■ **Given records**:
——————

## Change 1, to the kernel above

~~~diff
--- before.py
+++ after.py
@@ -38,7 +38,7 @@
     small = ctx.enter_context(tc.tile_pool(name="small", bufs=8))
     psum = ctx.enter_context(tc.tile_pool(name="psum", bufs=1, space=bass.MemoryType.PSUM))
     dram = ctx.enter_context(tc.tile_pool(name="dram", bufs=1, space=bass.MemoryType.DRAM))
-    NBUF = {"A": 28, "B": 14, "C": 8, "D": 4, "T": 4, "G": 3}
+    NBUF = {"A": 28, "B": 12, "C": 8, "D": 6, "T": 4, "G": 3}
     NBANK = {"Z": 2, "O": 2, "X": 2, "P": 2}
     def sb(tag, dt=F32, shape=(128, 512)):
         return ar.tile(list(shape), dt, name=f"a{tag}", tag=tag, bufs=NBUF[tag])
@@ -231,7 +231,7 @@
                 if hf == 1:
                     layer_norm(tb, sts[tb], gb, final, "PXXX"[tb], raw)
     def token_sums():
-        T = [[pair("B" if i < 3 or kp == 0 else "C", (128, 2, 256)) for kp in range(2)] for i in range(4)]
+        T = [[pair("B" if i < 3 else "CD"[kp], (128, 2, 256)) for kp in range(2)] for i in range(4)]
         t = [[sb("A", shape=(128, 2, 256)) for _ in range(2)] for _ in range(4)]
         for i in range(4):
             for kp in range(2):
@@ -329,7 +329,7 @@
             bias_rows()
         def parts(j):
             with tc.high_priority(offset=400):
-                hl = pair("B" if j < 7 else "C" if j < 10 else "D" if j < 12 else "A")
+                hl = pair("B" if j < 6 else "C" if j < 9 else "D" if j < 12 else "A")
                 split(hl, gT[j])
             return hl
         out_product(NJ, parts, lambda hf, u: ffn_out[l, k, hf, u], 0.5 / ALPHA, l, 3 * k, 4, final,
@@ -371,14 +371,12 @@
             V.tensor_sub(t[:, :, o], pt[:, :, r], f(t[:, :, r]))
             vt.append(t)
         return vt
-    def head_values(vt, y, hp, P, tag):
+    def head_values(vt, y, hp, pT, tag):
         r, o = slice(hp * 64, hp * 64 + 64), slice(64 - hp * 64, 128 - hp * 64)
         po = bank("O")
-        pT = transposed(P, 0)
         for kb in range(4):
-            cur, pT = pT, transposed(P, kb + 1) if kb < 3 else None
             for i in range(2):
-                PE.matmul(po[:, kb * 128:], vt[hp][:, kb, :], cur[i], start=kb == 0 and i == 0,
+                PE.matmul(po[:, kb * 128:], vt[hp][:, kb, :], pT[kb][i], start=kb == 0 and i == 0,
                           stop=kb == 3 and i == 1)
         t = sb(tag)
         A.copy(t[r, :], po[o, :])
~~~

——————

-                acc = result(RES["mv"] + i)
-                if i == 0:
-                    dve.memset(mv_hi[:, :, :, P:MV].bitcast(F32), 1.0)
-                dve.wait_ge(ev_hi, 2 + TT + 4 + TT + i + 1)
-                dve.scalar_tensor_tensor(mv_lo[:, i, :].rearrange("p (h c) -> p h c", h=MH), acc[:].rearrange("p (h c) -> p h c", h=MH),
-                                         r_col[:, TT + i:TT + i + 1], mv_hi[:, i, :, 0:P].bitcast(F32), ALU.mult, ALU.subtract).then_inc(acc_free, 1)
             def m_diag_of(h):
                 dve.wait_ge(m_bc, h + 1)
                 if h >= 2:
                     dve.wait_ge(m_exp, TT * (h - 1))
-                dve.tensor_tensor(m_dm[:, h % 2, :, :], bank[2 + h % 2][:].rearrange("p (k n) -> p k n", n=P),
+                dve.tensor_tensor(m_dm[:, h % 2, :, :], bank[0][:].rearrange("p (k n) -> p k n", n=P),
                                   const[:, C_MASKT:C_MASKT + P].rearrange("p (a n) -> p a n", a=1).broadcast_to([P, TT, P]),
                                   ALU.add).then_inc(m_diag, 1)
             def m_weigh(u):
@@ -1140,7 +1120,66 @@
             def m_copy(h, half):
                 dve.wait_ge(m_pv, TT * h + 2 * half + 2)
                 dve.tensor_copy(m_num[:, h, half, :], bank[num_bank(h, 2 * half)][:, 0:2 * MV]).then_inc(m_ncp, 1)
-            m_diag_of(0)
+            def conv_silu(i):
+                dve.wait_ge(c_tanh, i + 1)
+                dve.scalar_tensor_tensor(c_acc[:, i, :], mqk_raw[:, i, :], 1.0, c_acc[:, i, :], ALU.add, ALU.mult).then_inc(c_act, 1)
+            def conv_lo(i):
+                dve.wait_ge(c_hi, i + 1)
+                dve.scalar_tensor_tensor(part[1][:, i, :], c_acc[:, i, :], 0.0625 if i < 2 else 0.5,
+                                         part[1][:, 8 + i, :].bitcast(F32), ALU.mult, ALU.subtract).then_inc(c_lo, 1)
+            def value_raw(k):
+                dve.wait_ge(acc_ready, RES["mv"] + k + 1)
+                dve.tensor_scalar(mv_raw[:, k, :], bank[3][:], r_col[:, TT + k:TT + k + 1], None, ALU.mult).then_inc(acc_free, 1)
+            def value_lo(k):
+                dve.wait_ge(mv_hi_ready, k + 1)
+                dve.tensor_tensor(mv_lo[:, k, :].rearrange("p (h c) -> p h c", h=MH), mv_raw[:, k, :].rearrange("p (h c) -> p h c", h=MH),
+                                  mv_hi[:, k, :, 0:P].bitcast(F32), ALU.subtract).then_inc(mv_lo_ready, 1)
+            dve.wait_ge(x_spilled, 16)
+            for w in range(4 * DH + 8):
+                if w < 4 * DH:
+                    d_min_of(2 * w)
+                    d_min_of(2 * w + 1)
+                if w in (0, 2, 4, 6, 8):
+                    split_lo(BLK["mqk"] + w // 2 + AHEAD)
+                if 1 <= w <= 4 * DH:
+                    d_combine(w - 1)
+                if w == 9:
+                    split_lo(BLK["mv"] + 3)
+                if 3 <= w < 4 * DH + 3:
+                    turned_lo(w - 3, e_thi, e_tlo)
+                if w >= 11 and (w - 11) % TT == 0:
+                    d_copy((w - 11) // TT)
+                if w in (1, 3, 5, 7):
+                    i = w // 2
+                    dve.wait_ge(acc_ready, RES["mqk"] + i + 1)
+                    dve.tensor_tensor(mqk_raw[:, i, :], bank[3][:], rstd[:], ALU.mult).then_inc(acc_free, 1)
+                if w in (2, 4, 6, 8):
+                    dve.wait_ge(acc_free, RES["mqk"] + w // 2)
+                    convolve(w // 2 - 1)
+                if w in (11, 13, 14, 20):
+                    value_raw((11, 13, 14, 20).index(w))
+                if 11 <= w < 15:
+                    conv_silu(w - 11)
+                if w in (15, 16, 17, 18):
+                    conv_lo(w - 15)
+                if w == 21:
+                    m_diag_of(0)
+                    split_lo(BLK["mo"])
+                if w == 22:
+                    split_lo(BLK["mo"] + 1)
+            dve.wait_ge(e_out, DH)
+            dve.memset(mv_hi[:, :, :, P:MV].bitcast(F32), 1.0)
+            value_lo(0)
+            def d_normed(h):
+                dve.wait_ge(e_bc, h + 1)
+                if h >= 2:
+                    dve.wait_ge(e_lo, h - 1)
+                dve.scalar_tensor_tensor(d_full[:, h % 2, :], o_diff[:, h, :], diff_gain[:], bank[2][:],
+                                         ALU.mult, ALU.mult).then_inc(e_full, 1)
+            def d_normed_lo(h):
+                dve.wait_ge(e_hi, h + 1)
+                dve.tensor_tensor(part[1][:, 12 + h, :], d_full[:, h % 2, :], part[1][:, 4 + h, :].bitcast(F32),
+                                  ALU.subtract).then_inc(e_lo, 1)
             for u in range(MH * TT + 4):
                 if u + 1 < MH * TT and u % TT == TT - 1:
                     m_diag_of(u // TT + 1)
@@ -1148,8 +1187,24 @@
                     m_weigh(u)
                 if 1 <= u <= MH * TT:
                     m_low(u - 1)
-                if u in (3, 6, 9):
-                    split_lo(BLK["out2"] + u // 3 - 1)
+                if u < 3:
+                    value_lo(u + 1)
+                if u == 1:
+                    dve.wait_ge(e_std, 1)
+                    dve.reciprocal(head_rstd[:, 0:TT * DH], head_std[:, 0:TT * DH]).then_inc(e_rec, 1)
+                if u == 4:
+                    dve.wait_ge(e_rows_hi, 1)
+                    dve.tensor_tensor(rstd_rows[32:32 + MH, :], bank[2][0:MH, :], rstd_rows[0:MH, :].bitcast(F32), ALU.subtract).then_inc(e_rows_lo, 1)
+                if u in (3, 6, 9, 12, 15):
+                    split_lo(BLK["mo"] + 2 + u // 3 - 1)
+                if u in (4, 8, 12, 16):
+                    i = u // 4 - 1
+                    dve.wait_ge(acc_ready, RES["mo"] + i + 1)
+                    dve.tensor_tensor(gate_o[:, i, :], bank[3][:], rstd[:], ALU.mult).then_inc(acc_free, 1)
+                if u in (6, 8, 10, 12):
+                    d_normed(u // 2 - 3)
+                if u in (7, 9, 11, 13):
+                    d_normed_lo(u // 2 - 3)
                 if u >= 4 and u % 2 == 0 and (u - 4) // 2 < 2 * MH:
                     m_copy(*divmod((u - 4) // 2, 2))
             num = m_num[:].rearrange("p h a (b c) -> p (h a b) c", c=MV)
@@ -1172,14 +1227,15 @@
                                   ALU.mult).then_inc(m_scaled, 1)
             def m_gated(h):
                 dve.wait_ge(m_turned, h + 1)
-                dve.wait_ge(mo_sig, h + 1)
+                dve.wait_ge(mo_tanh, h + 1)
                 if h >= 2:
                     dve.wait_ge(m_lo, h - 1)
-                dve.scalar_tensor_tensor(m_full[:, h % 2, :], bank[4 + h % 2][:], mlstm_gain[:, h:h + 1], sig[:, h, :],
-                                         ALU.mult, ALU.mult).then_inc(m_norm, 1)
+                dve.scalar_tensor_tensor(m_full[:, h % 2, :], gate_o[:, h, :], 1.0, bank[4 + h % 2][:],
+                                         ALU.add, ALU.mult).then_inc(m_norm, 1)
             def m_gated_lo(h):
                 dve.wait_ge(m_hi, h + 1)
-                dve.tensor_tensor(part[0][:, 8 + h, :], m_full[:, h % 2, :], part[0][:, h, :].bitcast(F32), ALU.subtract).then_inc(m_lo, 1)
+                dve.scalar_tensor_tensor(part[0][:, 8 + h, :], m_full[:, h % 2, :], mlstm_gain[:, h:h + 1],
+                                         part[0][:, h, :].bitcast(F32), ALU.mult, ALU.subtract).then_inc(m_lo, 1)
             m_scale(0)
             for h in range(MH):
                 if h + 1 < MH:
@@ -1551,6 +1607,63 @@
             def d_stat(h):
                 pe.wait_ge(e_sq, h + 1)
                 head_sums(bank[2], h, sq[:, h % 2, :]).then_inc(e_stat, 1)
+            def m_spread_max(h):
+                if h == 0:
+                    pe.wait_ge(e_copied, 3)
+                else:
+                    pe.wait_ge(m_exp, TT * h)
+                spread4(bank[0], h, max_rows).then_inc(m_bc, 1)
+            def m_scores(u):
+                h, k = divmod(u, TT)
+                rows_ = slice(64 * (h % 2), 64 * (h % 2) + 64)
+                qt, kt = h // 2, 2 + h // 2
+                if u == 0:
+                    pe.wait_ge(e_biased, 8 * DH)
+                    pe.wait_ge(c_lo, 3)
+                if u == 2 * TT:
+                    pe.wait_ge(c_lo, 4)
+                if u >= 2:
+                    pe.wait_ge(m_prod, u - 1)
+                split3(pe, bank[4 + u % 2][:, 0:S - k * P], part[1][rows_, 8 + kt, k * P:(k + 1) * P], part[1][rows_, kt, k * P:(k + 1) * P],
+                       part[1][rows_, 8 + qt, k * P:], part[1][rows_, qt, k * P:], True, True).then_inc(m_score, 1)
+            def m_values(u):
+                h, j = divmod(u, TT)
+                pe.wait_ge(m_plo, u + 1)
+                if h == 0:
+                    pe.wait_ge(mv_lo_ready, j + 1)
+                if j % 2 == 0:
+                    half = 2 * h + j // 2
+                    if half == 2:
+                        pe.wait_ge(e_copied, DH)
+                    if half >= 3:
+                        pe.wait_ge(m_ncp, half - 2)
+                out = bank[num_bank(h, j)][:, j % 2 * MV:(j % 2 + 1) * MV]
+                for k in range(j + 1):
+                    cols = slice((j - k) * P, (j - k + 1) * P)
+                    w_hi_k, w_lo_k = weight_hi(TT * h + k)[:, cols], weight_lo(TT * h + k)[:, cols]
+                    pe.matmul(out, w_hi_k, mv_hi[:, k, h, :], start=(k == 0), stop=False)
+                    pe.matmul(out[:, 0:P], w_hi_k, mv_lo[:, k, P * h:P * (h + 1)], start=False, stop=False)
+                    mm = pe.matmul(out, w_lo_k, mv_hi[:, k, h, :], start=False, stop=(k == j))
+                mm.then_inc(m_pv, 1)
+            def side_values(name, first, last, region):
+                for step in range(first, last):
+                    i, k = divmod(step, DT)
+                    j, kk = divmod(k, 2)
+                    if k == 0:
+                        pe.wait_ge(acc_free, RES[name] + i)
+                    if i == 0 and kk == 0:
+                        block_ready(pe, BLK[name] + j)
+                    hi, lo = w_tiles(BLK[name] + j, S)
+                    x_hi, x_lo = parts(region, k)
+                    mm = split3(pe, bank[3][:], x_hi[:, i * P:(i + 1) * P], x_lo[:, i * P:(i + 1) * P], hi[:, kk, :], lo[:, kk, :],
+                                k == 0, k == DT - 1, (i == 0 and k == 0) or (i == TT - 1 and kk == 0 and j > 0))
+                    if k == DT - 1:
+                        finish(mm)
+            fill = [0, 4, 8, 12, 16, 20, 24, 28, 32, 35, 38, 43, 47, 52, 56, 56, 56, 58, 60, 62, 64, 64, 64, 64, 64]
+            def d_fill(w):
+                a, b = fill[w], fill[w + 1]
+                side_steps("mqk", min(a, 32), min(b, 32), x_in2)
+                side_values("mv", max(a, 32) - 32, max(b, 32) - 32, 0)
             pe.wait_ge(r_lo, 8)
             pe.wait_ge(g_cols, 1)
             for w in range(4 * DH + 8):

——————

■ **Exercise objective**: All lines with the string "final" must be copied from the data.

■ **Result below**:
                     layer_norm(tb, sts[tb], gb, final, "PXXX"[tb], raw)
         out_product(NJ, parts, lambda hf, u: ffn_out[l, k, hf, u], 0.5 / ALPHA, l, 3 * k, 4, final,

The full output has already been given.